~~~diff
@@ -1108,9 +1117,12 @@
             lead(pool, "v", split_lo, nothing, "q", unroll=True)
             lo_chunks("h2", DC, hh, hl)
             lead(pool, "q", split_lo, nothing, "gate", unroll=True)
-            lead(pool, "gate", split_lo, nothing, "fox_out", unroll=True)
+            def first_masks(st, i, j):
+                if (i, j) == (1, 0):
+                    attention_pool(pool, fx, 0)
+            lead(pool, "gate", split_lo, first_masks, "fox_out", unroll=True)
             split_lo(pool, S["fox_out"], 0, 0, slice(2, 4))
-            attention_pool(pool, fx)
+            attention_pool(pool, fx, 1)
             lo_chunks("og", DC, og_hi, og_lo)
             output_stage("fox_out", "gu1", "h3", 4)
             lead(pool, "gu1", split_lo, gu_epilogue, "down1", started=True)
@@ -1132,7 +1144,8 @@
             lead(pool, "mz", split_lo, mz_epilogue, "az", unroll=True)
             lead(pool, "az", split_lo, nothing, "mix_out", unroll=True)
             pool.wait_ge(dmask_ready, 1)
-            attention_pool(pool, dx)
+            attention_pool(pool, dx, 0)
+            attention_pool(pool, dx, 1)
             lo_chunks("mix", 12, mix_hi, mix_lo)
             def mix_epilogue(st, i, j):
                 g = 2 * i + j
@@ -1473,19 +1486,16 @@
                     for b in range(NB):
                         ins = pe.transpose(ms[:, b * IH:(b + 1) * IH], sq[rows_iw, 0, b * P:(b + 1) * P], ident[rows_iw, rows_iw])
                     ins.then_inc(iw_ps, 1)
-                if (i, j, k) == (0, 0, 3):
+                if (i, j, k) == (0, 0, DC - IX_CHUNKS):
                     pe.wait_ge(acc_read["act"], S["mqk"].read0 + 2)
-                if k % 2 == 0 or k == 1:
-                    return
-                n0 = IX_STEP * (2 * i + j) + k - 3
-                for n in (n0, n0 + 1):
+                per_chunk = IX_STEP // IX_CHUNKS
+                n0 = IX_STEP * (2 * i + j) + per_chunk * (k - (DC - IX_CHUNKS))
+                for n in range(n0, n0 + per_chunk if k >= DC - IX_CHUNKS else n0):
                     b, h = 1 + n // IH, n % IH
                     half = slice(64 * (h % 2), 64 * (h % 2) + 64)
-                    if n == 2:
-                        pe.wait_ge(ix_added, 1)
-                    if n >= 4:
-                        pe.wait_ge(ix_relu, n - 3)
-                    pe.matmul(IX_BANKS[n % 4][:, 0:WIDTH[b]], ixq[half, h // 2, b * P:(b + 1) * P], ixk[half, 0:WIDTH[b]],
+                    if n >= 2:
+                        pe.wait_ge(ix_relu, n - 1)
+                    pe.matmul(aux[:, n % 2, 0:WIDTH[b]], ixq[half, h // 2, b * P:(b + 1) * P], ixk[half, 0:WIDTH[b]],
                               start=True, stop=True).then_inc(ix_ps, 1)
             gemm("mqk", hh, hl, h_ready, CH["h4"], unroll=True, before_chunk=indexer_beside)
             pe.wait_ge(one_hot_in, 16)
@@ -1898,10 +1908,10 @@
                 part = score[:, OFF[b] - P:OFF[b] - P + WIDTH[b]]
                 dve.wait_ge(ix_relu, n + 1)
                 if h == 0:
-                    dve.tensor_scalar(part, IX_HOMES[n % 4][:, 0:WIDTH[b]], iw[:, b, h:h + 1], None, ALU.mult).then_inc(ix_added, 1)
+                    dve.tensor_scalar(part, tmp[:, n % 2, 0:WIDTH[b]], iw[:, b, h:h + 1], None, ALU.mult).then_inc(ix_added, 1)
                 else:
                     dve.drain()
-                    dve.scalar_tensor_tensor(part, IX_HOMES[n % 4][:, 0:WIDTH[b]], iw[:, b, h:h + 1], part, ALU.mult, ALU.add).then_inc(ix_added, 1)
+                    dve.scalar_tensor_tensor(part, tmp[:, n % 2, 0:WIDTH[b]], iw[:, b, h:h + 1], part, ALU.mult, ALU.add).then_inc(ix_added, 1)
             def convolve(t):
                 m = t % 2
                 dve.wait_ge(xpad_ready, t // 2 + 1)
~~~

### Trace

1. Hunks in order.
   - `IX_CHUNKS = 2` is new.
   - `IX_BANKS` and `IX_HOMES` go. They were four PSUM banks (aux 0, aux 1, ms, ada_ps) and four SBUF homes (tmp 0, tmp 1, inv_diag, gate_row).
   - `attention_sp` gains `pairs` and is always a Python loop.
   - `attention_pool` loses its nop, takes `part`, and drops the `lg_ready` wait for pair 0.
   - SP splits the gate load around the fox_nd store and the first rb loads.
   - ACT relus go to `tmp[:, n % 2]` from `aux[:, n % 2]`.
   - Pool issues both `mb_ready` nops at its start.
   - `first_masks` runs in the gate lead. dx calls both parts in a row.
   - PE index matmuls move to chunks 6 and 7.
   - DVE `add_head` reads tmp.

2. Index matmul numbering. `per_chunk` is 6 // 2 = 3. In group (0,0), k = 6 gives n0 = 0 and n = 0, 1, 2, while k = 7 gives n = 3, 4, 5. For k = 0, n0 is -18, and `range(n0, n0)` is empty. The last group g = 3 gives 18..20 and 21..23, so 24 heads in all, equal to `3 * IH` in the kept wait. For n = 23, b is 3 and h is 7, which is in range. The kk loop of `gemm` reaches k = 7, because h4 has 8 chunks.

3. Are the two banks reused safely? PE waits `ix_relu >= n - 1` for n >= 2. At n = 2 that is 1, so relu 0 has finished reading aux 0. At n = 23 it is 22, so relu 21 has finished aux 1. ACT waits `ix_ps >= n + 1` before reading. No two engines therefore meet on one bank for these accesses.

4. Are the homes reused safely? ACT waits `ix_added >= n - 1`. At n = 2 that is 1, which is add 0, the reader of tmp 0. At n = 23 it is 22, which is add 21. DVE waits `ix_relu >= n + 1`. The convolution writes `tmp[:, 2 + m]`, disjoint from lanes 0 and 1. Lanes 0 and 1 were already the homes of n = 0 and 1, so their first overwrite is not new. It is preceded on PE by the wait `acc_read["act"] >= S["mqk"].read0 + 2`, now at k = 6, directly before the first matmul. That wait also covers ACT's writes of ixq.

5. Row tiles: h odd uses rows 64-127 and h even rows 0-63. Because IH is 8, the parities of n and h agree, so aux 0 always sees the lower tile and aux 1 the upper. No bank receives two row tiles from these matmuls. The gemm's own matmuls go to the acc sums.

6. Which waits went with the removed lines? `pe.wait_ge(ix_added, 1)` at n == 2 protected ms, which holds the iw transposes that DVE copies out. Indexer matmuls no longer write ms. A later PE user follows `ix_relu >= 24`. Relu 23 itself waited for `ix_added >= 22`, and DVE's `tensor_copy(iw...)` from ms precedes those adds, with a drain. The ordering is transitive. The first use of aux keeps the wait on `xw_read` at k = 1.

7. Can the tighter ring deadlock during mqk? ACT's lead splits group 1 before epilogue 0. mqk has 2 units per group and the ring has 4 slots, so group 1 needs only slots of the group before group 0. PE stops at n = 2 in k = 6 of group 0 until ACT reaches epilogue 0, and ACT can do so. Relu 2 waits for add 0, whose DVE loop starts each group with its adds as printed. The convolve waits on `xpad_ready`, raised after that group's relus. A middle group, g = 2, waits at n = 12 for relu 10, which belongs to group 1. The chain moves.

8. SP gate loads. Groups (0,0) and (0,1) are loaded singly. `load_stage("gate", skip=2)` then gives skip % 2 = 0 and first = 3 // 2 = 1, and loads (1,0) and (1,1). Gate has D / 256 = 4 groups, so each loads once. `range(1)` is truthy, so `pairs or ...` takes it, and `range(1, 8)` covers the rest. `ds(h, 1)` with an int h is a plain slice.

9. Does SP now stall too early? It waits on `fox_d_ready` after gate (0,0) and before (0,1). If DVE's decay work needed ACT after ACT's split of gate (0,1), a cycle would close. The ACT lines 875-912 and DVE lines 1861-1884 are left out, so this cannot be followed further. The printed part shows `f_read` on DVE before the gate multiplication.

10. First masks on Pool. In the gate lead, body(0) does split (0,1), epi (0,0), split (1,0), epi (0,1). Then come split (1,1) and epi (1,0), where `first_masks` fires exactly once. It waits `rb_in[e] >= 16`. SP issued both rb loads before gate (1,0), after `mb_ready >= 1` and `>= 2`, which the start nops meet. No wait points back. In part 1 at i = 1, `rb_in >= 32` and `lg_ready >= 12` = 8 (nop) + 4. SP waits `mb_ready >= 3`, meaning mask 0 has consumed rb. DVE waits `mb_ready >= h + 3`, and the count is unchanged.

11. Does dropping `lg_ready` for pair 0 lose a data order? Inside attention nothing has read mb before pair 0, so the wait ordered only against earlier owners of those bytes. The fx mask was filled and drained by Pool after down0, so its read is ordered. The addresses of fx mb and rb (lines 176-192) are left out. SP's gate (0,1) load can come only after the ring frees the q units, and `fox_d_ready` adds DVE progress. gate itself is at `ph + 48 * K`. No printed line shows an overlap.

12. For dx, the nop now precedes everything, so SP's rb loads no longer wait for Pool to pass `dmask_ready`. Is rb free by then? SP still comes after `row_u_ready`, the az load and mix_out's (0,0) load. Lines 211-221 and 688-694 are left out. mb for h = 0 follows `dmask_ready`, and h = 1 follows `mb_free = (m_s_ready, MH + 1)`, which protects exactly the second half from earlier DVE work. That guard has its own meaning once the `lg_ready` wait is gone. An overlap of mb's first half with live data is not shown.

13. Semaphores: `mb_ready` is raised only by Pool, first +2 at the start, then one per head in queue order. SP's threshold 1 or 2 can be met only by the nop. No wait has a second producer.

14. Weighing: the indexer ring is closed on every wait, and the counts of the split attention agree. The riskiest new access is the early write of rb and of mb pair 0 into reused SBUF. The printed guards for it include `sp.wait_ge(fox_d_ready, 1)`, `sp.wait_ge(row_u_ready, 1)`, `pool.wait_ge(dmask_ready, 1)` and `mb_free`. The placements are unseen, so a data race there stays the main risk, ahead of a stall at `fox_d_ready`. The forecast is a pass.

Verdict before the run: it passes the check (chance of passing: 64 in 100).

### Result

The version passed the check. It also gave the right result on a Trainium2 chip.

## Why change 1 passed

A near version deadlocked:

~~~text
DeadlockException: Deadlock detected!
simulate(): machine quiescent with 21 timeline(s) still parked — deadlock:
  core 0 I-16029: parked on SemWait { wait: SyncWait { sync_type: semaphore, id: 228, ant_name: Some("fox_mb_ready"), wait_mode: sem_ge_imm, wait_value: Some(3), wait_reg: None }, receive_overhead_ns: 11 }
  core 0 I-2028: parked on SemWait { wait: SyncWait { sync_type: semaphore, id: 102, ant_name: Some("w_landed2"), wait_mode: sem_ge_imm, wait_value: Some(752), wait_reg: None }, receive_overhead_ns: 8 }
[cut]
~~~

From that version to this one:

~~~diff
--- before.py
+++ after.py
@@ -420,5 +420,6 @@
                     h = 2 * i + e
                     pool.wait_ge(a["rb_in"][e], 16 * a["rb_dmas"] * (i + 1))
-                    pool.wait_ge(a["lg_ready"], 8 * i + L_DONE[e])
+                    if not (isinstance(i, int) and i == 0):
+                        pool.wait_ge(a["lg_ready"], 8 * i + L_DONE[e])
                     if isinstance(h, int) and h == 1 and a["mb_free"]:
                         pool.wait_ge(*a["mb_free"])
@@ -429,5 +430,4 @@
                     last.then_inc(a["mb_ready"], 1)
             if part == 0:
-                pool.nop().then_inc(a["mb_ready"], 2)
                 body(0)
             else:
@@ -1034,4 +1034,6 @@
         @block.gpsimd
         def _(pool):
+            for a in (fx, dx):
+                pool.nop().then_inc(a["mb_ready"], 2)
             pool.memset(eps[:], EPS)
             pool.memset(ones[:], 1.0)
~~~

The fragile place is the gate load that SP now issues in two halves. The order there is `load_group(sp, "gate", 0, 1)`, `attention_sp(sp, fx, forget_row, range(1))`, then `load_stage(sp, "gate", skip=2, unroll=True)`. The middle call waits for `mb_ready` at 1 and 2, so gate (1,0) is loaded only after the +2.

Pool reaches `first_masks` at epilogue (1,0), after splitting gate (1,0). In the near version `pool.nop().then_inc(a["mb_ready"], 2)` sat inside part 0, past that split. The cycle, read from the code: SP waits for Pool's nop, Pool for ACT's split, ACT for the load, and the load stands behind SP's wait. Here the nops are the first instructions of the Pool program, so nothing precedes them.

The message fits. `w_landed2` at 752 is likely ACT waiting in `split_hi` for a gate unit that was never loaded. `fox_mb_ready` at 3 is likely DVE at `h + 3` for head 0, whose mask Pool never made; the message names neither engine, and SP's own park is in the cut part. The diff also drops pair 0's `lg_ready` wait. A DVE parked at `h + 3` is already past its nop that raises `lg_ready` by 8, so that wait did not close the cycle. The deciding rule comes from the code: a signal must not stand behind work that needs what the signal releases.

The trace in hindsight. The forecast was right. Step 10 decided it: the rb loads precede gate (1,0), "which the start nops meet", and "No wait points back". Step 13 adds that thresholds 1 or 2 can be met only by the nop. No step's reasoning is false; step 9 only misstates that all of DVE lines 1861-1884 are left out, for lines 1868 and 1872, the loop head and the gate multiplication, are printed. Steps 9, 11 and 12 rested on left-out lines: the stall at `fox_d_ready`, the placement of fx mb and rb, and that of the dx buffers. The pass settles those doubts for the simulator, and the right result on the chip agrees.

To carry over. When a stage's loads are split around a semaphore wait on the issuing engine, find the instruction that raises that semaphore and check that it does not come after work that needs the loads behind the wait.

Problem description - Where does the string "earlier" appear in the records? Copy every line that holds it.

Exercise output -
11. Does dropping `lg_ready` for pair 0 lose a data order? Inside attention nothing has read mb before pair 0, so the wait ordered only against earlier owners of those bytes. The fx mask was filled and drained by Pool after down0, so its read is ordered. The addresses of fx mb and rb (lines 176-192) are left out. SP's gate (0,1) load can come only after the ring frees the q units, and `fox_d_ready` adds DVE progress. gate itself is at `ph + 48 * K`. No printed line shows an overlap.
12. For dx, the nop now precedes everything, so SP's rb loads no longer wait for Pool to pass `dmask_ready`. Is rb free by then? SP still comes after `row_u_ready`, the az load and mix_out's (0,0) load. Lines 211-221 and 688-694 are left out. mb for h = 0 follows `dmask_ready`, and h = 1 follows `mb_free = (m_s_ready, MH + 1)`, which protects exactly the second half from earlier DVE work. That guard has its own meaning once the `lg_ready` wait is gone. An overlap of mb's first half with live data is not shown.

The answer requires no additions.